* [Problem statement]:
The full listing should be set down exactly as it reads.

* [Provided entries]:
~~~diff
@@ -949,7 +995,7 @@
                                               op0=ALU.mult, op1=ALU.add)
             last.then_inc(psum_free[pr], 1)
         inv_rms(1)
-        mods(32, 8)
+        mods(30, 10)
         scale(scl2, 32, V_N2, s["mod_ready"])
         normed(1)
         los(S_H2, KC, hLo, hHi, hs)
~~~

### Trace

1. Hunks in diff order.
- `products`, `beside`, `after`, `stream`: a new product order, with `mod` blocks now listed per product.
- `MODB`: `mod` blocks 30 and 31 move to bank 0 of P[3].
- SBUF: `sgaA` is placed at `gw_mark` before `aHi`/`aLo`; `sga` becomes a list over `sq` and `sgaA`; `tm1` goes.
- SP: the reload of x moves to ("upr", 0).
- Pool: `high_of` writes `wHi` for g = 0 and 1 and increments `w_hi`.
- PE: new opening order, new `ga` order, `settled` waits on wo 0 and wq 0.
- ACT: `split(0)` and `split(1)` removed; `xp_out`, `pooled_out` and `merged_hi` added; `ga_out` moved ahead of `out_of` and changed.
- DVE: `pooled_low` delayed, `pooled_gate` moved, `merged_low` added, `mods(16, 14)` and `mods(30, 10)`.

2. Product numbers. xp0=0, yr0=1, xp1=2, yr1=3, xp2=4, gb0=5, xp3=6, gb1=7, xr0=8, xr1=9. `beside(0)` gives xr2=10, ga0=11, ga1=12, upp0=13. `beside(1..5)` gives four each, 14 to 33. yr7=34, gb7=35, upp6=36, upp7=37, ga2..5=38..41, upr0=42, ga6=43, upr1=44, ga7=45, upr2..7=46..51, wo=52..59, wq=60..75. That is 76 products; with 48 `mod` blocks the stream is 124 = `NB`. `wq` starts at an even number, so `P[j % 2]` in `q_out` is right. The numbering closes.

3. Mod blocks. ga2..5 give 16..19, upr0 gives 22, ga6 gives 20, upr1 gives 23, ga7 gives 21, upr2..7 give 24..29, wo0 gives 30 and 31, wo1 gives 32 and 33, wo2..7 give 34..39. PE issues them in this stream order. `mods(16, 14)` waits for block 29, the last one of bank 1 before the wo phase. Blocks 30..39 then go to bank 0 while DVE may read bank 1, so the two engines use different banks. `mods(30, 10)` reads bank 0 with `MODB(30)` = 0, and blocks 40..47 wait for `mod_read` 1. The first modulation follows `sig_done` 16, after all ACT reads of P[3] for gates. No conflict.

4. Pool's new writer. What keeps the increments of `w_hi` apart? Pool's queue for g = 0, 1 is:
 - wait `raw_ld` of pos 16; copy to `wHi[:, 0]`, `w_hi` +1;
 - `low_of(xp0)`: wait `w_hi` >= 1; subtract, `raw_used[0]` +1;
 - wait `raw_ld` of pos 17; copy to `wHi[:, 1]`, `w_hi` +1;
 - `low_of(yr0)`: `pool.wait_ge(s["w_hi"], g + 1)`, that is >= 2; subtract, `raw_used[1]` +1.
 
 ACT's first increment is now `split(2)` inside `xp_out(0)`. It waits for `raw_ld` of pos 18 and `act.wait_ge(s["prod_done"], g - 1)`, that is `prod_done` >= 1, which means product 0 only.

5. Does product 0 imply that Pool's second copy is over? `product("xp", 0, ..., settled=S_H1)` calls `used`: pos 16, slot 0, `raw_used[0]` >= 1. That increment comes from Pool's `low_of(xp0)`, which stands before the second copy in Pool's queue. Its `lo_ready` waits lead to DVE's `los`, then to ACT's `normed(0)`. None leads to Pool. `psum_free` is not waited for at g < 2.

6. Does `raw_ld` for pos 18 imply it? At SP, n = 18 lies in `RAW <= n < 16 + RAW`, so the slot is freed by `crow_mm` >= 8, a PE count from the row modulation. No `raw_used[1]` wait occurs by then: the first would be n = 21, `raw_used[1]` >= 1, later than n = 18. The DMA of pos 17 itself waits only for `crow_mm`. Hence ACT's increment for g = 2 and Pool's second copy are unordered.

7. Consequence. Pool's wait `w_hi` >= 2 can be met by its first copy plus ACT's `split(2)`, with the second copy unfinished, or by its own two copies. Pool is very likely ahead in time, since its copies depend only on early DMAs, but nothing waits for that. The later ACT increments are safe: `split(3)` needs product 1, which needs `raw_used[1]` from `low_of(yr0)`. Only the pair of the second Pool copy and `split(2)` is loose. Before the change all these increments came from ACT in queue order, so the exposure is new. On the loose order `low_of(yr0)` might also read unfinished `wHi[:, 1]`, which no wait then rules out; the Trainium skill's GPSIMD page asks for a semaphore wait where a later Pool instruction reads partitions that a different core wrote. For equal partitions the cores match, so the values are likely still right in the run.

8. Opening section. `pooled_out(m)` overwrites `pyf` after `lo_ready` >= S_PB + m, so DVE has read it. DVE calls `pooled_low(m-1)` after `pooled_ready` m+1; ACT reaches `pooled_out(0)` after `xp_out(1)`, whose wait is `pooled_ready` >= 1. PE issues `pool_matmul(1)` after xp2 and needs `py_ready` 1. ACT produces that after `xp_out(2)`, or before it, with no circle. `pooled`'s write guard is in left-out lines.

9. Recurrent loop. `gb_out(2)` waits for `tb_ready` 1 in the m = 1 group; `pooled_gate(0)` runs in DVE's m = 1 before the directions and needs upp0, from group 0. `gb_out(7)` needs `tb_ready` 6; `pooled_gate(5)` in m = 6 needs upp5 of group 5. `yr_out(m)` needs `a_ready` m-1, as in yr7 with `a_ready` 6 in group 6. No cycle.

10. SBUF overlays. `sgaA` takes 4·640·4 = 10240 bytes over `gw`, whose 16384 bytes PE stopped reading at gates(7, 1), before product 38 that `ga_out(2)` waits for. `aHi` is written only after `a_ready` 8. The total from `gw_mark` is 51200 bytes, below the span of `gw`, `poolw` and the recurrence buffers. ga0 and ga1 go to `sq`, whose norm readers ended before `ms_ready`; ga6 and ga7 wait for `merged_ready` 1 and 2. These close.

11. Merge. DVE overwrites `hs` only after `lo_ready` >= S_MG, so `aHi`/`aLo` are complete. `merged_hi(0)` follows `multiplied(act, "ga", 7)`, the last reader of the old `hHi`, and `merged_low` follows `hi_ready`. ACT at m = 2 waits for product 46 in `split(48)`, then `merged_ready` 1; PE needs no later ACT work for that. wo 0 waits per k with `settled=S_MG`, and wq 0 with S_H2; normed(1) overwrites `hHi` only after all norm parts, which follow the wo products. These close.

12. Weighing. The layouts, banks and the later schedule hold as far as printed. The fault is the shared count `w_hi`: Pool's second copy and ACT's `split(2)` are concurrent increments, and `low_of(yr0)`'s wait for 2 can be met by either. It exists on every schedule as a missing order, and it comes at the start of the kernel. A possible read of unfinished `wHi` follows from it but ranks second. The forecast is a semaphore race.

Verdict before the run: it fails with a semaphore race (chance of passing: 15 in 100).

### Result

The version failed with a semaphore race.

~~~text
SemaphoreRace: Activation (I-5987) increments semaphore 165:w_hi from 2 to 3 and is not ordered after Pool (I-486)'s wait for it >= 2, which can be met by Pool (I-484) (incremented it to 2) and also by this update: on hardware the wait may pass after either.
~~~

* [Response area]:
~~~diff
@@ -949,7 +995,7 @@
                                               op0=ALU.mult, op1=ALU.add)
             last.then_inc(psum_free[pr], 1)
         inv_rms(1)
-        mods(32, 8)
+        mods(30, 10)
         scale(scl2, 32, V_N2, s["mod_ready"])
         normed(1)
         los(S_H2, KC, hLo, hHi, hs)
~~~

### Trace

1. Hunks in diff order.
- `products`, `beside`, `after`, `stream`: a new product order, with `mod` blocks now listed per product.
- `MODB`: `mod` blocks 30 and 31 move to bank 0 of P[3].
- SBUF: `sgaA` is placed at `gw_mark` before `aHi`/`aLo`; `sga` becomes a list over `sq` and `sgaA`; `tm1` goes.
- SP: the reload of x moves to ("upr", 0).
- Pool: `high_of` writes `wHi` for g = 0 and 1 and increments `w_hi`.
- PE: new opening order, new `ga` order, `settled` waits on wo 0 and wq 0.
- ACT: `split(0)` and `split(1)` removed; `xp_out`, `pooled_out` and `merged_hi` added; `ga_out` moved ahead of `out_of` and changed.
- DVE: `pooled_low` delayed, `pooled_gate` moved, `merged_low` added, `mods(16, 14)` and `mods(30, 10)`.

2. Product numbers. xp0=0, yr0=1, xp1=2, yr1=3, xp2=4, gb0=5, xp3=6, gb1=7, xr0=8, xr1=9. `beside(0)` gives xr2=10, ga0=11, ga1=12, upp0=13. `beside(1..5)` gives four each, 14 to 33. yr7=34, gb7=35, upp6=36, upp7=37, ga2..5=38..41, upr0=42, ga6=43, upr1=44, ga7=45, upr2..7=46..51, wo=52..59, wq=60..75. That is 76 products; with 48 `mod` blocks the stream is 124 = `NB`. `wq` starts at an even number, so `P[j % 2]` in `q_out` is right. The numbering closes.

3. Mod blocks. ga2..5 give 16..19, upr0 gives 22, ga6 gives 20, upr1 gives 23, ga7 gives 21, upr2..7 give 24..29, wo0 gives 30 and 31, wo1 gives 32 and 33, wo2..7 give 34..39. PE issues them in this stream order. `mods(16, 14)` waits for block 29, the last one of bank 1 before the wo phase. Blocks 30..39 then go to bank 0 while DVE may read bank 1, so the two engines use different banks. `mods(30, 10)` reads bank 0 with `MODB(30)` = 0, and blocks 40..47 wait for `mod_read` 1. The first modulation follows `sig_done` 16, after all ACT reads of P[3] for gates. No conflict.

4. Pool's new writer. What keeps the increments of `w_hi` apart? Pool's queue for g = 0, 1 is:
 - wait `raw_ld` of pos 16; copy to `wHi[:, 0]`, `w_hi` +1;
 - `low_of(xp0)`: wait `w_hi` >= 1; subtract, `raw_used[0]` +1;
 - wait `raw_ld` of pos 17; copy to `wHi[:, 1]`, `w_hi` +1;
 - `low_of(yr0)`: `pool.wait_ge(s["w_hi"], g + 1)`, that is >= 2; subtract, `raw_used[1]` +1.
 
 ACT's first increment is now `split(2)` inside `xp_out(0)`. It waits for `raw_ld` of pos 18 and `act.wait_ge(s["prod_done"], g - 1)`, that is `prod_done` >= 1, which means product 0 only.

5. Does product 0 imply that Pool's second copy is over? `product("xp", 0, ..., settled=S_H1)` calls `used`: pos 16, slot 0, `raw_used[0]` >= 1. That increment comes from Pool's `low_of(xp0)`, which stands before the second copy in Pool's queue. Its `lo_ready` waits lead to DVE's `los`, then to ACT's `normed(0)`. None leads to Pool. `psum_free` is not waited for at g < 2.

6. Does `raw_ld` for pos 18 imply it? At SP, n = 18 lies in `RAW <= n < 16 + RAW`, so the slot is freed by `crow_mm` >= 8, a PE count from the row modulation. No `raw_used[1]` wait occurs by then: the first would be n = 21, `raw_used[1]` >= 1, later than n = 18. The DMA of pos 17 itself waits only for `crow_mm`. Hence ACT's increment for g = 2 and Pool's second copy are unordered.

7. Consequence. Pool's wait `w_hi` >= 2 can be met by its first copy plus ACT's `split(2)`, with the second copy unfinished, or by its own two copies. Pool is very likely ahead in time, since its copies depend only on early DMAs, but nothing waits for that. The later ACT increments are safe: `split(3)` needs product 1, which needs `raw_used[1]` from `low_of(yr0)`. Only the pair of the second Pool copy and `split(2)` is loose. Before the change all these increments came from ACT in queue order, so the exposure is new. On the loose order `low_of(yr0)` might also read unfinished `wHi[:, 1]`, which no wait then rules out; the Trainium skill's GPSIMD page asks for a semaphore wait where a later Pool instruction reads partitions that a different core wrote. For equal partitions the cores match, so the values are likely still right in the run.

8. Opening section. `pooled_out(m)` overwrites `pyf` after `lo_ready` >= S_PB + m, so DVE has read it. DVE calls `pooled_low(m-1)` after `pooled_ready` m+1; ACT reaches `pooled_out(0)` after `xp_out(1)`, whose wait is `pooled_ready` >= 1. PE issues `pool_matmul(1)` after xp2 and needs `py_ready` 1. ACT produces that after `xp_out(2)`, or before it, with no circle. `pooled`'s write guard is in left-out lines.

9. Recurrent loop. `gb_out(2)` waits for `tb_ready` 1 in the m = 1 group; `pooled_gate(0)` runs in DVE's m = 1 before the directions and needs upp0, from group 0. `gb_out(7)` needs `tb_ready` 6; `pooled_gate(5)` in m = 6 needs upp5 of group 5. `yr_out(m)` needs `a_ready` m-1, as in yr7 with `a_ready` 6 in group 6. No cycle.

10. SBUF overlays. `sgaA` takes 4·640·4 = 10240 bytes over `gw`, whose 16384 bytes PE stopped reading at gates(7, 1), before product 38 that `ga_out(2)` waits for. `aHi` is written only after `a_ready` 8. The total from `gw_mark` is 51200 bytes, below the span of `gw`, `poolw` and the recurrence buffers. ga0 and ga1 go to `sq`, whose norm readers ended before `ms_ready`; ga6 and ga7 wait for `merged_ready` 1 and 2. These close.

11. Merge. DVE overwrites `hs` only after `lo_ready` >= S_MG, so `aHi`/`aLo` are complete. `merged_hi(0)` follows `multiplied(act, "ga", 7)`, the last reader of the old `hHi`, and `merged_low` follows `hi_ready`. ACT at m = 2 waits for product 46 in `split(48)`, then `merged_ready` 1; PE needs no later ACT work for that. wo 0 waits per k with `settled=S_MG`, and wq 0 with S_H2; normed(1) overwrites `hHi` only after all norm parts, which follow the wo products. These close.

12. Weighing. The layouts, banks and the later schedule hold as far as printed. The fault is the shared count `w_hi`: Pool's second copy and ACT's `split(2)` are concurrent increments, and `low_of(yr0)`'s wait for 2 can be met by either. It exists on every schedule as a missing order, and it comes at the start of the kernel. A possible read of unfinished `wHi` follows from it but ranks second. The forecast is a semaphore race.

Verdict before the run: it fails with a semaphore race (chance of passing: 15 in 100).

### Result

The version failed with a semaphore race.

~~~text
SemaphoreRace: Activation (I-5987) increments semaphore 165:w_hi from 2 to 3 and is not ordered after Pool (I-486)'s wait for it >= 2, which can be met by Pool (I-484) (incremented it to 2) and also by this update: on hardware the wait may pass after either.
~~~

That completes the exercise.